Give again, word for word, each line below starting at the one that contains "and banks 2, 3" and ending at the one that contains "wait removed, new".

##### Given data #####

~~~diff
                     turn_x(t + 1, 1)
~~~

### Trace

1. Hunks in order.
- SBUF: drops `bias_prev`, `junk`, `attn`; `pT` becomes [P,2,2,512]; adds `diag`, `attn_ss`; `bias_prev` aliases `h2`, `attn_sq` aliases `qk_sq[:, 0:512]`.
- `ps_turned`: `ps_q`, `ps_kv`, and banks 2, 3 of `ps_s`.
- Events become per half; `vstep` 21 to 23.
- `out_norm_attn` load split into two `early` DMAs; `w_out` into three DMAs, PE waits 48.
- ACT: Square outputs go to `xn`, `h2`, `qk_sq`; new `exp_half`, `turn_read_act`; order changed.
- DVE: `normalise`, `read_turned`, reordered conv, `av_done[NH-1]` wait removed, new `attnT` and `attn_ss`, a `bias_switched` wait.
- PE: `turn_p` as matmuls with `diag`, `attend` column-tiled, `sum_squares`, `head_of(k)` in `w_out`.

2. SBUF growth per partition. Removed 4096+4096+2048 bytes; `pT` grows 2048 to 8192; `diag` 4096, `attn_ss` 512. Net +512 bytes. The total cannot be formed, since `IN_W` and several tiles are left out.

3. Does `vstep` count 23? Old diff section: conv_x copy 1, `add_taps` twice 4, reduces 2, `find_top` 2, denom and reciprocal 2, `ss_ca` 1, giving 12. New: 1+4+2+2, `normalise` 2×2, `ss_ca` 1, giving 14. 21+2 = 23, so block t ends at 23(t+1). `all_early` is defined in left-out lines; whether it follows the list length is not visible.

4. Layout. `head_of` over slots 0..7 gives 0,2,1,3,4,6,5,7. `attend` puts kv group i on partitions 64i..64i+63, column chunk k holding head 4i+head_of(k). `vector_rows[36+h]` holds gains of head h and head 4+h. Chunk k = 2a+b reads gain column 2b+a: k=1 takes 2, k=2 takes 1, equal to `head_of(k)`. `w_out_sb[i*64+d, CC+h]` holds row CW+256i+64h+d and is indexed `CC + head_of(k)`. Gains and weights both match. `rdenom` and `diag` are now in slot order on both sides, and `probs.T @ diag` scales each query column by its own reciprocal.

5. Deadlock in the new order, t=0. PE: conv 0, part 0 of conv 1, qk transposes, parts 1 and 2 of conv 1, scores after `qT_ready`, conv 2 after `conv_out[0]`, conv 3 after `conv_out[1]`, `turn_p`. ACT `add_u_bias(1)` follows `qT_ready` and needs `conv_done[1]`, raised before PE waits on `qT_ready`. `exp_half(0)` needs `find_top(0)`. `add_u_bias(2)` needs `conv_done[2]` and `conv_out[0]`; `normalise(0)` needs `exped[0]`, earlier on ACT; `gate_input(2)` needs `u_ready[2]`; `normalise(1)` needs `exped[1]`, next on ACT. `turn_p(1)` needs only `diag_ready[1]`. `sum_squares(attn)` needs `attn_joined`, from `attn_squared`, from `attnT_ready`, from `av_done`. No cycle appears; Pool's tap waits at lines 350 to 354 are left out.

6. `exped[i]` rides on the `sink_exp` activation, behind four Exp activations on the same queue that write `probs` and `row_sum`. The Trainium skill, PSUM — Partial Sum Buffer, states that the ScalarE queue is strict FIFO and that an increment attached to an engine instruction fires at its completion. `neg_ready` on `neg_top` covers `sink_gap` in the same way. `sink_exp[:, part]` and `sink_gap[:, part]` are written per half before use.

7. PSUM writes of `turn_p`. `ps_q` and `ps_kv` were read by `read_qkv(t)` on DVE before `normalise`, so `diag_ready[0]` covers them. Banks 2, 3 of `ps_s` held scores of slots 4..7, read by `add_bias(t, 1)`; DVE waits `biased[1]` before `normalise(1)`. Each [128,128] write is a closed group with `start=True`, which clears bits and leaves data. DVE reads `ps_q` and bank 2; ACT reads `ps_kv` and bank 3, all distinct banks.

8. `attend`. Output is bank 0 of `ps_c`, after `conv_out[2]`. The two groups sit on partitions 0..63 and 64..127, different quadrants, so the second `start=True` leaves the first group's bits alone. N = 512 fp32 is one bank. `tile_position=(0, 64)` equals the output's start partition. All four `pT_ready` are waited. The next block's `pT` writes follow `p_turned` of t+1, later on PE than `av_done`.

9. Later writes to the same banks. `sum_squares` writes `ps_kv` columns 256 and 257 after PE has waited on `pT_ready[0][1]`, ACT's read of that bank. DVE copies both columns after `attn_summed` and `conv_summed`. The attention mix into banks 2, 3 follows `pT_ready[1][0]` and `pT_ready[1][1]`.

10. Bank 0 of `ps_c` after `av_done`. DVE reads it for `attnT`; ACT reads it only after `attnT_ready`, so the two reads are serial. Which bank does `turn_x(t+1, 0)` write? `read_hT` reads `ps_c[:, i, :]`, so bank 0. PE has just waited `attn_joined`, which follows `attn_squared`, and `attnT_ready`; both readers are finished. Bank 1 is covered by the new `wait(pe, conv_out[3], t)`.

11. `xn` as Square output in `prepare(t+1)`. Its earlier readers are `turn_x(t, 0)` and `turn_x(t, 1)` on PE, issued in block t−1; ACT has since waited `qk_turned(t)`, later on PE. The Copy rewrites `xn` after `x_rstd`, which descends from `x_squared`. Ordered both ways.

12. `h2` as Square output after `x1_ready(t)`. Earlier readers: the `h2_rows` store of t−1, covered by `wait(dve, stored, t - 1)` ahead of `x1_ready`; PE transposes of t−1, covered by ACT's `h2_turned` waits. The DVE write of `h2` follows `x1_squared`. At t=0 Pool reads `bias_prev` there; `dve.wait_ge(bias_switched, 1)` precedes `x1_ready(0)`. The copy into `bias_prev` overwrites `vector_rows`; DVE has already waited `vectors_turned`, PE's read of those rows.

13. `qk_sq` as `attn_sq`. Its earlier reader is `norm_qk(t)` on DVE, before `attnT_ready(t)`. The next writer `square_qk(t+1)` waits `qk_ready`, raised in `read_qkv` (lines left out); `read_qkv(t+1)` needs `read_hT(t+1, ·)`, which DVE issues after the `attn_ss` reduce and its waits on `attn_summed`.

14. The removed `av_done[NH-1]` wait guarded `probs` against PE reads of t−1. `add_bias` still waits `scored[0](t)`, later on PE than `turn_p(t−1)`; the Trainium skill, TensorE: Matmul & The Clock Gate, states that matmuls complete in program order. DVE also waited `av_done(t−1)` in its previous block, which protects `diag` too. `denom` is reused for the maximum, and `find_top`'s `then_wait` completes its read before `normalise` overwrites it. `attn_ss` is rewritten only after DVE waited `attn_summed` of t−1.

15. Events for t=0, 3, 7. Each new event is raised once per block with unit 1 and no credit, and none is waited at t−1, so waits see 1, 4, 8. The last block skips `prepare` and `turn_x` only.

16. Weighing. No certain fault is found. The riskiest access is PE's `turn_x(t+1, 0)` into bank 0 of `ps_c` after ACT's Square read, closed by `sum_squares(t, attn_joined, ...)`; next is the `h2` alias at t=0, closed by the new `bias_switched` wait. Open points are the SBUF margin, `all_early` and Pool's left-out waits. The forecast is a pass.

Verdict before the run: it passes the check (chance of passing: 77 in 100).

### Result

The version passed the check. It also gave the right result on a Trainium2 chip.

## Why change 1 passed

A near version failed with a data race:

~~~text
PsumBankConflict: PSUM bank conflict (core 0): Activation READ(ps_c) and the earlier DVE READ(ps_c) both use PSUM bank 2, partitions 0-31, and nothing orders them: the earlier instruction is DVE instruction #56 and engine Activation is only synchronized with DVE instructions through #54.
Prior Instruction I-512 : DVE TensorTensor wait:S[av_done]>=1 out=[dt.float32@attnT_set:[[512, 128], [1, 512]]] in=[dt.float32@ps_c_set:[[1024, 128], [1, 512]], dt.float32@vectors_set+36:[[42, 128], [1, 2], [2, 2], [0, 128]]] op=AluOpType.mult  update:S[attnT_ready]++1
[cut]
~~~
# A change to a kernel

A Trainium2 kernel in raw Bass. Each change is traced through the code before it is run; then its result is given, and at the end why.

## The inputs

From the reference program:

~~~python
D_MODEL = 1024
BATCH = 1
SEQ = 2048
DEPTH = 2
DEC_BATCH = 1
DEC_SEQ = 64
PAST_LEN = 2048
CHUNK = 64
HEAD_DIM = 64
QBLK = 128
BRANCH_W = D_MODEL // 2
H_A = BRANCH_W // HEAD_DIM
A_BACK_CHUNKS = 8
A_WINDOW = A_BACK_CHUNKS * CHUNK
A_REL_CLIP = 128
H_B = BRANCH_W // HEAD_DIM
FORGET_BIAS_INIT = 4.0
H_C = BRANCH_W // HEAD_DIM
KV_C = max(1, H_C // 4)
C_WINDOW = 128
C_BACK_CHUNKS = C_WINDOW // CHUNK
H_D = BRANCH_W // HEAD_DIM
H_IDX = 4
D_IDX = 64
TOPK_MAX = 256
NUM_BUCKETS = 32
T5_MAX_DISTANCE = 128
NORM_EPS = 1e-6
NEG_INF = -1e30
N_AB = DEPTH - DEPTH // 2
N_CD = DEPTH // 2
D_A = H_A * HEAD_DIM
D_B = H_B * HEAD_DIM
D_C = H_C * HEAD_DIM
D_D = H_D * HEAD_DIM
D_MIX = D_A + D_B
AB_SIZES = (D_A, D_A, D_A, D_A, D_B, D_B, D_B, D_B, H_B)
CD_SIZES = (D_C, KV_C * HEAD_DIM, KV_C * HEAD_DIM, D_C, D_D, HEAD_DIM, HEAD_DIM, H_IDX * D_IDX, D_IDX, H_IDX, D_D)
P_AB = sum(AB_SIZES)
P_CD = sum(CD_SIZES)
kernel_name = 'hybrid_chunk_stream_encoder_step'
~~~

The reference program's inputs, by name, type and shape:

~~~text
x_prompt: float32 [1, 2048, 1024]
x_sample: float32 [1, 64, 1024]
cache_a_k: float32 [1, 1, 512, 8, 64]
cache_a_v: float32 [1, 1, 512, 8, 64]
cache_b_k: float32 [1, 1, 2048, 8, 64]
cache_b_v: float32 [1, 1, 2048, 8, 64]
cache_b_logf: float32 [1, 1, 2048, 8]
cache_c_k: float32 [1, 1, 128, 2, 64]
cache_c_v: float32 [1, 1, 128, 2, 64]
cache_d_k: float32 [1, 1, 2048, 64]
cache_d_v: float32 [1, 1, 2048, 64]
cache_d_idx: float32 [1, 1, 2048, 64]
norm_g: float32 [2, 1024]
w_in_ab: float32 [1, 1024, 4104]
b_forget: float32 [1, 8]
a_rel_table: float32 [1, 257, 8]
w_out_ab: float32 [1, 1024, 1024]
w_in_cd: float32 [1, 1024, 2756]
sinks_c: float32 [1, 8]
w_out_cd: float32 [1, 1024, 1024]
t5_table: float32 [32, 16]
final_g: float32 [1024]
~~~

#####
##### Given data #####

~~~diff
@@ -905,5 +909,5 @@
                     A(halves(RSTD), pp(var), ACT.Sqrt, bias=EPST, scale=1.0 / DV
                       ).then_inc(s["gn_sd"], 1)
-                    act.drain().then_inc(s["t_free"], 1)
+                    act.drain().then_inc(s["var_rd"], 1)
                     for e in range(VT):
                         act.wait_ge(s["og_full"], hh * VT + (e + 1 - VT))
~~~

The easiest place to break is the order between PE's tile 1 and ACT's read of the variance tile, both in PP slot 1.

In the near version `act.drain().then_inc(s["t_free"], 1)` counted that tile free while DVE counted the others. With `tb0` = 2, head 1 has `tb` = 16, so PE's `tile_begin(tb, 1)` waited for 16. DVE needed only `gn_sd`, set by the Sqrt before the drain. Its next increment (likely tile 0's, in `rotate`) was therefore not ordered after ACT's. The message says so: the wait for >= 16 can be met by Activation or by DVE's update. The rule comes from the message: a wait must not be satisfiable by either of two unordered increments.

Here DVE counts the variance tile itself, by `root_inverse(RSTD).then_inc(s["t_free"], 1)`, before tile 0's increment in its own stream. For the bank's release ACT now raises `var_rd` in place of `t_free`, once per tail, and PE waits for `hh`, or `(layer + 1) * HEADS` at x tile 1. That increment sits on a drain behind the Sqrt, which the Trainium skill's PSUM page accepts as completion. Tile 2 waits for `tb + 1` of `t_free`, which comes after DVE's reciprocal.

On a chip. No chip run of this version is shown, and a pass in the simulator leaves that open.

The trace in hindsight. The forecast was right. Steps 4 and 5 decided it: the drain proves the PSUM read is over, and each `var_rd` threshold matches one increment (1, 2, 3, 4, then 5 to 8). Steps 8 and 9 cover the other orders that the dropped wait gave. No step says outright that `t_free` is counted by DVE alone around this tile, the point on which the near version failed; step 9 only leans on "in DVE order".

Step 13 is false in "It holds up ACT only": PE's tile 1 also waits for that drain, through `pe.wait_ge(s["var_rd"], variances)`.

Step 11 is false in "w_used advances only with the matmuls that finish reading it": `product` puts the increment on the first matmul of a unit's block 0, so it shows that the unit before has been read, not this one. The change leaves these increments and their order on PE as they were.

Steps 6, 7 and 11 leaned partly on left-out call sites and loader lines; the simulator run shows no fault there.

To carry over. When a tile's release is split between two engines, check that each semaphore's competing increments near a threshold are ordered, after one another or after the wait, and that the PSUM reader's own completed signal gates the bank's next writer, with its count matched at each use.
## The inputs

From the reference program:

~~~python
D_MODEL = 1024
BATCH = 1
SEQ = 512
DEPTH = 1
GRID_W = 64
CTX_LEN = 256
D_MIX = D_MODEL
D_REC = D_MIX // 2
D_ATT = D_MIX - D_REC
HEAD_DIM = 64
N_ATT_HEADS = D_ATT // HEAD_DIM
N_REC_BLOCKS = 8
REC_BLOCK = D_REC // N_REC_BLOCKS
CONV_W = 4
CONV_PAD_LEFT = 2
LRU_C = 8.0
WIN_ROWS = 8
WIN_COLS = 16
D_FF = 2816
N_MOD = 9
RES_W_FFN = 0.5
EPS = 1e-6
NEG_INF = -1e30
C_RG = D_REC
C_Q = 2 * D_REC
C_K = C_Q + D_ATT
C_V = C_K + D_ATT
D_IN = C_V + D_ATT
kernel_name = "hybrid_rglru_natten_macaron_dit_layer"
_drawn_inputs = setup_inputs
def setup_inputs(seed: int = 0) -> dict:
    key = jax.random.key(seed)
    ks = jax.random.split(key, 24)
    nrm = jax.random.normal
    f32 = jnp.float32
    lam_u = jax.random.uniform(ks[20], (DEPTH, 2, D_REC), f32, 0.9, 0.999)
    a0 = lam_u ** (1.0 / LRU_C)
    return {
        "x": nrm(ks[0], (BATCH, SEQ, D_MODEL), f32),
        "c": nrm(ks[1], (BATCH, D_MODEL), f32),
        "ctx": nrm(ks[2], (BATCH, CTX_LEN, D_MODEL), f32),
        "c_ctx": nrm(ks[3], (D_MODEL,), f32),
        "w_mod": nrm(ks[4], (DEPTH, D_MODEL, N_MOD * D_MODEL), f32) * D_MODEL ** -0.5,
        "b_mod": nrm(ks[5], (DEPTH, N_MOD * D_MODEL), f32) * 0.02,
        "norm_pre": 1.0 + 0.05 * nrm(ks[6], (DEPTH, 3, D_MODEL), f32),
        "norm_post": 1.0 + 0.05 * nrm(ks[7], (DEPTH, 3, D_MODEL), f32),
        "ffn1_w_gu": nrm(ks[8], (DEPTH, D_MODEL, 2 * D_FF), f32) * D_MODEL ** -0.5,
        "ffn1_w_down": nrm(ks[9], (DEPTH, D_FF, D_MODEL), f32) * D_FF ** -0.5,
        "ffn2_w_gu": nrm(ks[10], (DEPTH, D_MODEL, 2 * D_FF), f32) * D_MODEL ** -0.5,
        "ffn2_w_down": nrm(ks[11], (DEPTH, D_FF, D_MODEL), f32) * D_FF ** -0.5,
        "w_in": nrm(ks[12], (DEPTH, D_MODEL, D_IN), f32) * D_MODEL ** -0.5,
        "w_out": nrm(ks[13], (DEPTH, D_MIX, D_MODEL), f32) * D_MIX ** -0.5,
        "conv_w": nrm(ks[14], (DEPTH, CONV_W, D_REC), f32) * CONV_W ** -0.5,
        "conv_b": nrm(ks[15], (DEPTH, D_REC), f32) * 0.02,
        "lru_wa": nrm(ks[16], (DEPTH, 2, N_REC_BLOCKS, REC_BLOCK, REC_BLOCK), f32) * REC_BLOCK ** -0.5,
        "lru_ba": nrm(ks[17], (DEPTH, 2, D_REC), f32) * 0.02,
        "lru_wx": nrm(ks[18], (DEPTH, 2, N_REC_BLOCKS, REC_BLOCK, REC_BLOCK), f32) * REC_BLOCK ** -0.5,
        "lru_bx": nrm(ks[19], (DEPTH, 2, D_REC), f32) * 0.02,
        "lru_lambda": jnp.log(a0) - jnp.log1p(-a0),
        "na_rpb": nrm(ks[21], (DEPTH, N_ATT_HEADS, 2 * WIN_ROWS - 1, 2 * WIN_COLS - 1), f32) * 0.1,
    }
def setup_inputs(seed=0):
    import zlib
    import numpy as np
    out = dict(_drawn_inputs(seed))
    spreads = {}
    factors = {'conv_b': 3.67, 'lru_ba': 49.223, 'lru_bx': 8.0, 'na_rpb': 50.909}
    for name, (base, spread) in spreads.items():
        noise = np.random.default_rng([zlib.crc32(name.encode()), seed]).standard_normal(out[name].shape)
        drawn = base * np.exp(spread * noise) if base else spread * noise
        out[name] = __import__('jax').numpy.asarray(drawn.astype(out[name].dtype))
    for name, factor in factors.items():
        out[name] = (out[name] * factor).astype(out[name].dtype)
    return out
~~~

#####

■ **Response to this exercise**:
- `ps_turned`: `ps_q`, `ps_kv`, and banks 2, 3 of `ps_s`.
- Events become per half; `vstep` 21 to 23.
- `out_norm_attn` load split into two `early` DMAs; `w_out` into three DMAs, PE waits 48.
- ACT: Square outputs go to `xn`, `h2`, `qk_sq`; new `exp_half`, `turn_read_act`; order changed.
- DVE: `normalise`, `read_turned`, reordered conv, `av_done[NH-1]` wait removed, new `attnT` and `attn_ss`, a `bias_switched` wait.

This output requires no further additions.